RECORD SET START
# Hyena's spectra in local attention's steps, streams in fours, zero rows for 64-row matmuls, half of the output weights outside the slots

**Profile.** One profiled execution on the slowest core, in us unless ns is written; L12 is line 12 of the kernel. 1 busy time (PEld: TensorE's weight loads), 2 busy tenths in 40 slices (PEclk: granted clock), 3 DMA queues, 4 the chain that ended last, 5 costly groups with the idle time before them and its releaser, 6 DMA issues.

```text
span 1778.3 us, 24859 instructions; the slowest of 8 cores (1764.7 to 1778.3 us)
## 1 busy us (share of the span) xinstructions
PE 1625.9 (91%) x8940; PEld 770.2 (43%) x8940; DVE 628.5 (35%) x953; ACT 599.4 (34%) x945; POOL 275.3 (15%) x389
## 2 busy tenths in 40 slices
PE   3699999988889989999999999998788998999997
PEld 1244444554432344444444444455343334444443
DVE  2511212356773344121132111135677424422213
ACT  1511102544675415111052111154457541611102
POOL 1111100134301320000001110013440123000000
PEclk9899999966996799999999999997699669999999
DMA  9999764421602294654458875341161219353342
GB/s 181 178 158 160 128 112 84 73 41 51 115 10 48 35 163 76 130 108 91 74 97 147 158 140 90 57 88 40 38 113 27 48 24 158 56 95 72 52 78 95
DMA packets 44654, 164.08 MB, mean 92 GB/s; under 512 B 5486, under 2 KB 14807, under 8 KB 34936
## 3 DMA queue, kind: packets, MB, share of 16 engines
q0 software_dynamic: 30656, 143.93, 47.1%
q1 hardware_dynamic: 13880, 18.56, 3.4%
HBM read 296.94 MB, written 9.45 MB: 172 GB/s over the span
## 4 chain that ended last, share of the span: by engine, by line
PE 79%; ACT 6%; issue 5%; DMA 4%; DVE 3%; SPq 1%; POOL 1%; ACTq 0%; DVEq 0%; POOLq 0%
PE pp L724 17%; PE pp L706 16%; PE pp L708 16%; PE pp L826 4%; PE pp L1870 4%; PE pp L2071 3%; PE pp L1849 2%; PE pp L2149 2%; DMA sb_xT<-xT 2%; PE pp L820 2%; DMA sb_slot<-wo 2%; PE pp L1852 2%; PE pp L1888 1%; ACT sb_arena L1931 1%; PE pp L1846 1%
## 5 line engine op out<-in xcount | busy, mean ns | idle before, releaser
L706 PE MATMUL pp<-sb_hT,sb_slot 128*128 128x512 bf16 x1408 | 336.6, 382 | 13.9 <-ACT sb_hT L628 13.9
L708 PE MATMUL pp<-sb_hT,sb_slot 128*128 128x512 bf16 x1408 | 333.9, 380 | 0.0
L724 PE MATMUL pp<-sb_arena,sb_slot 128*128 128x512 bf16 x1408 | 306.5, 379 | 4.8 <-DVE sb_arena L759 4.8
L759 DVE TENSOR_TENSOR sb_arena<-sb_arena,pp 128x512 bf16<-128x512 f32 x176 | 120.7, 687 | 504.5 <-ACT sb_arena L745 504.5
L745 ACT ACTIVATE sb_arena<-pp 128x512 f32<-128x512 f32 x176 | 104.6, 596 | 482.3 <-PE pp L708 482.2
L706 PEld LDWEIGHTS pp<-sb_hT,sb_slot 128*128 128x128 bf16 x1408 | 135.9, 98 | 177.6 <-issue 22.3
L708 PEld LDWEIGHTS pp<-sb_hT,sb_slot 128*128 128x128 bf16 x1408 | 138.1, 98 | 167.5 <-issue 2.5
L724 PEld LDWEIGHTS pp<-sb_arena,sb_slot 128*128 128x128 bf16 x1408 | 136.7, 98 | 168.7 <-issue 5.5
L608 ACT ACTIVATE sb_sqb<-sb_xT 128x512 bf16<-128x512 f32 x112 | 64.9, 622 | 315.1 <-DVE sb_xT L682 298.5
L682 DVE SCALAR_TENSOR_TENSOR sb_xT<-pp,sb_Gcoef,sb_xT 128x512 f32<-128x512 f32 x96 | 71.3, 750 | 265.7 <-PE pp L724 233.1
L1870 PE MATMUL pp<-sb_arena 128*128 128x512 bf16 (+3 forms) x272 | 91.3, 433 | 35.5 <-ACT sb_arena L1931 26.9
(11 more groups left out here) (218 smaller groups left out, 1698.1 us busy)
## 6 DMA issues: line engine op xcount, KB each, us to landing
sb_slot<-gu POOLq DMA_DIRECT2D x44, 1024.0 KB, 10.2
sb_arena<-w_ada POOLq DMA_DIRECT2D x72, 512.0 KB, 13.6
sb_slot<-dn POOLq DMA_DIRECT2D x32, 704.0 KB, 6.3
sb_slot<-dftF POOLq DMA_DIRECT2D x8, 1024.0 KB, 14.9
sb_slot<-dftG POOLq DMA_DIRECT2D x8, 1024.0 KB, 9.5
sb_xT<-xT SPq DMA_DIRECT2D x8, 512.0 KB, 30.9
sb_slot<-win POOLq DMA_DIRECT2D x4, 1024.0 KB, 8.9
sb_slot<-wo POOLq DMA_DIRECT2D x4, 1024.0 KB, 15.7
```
RECORD SET END
YOUR GOAL: Show the lines of the records above that mention "idle".

REPLY:
**Profile.** One profiled execution on the slowest core, in us unless ns is written; L12 is line 12 of the kernel. 1 busy time (PEld: TensorE's weight loads), 2 busy tenths in 40 slices (PEclk: granted clock), 3 DMA queues, 4 the chain that ended last, 5 costly groups with the idle time before them and its releaser, 6 DMA issues.
## 5 line engine op out<-in xcount | busy, mean ns | idle before, releaser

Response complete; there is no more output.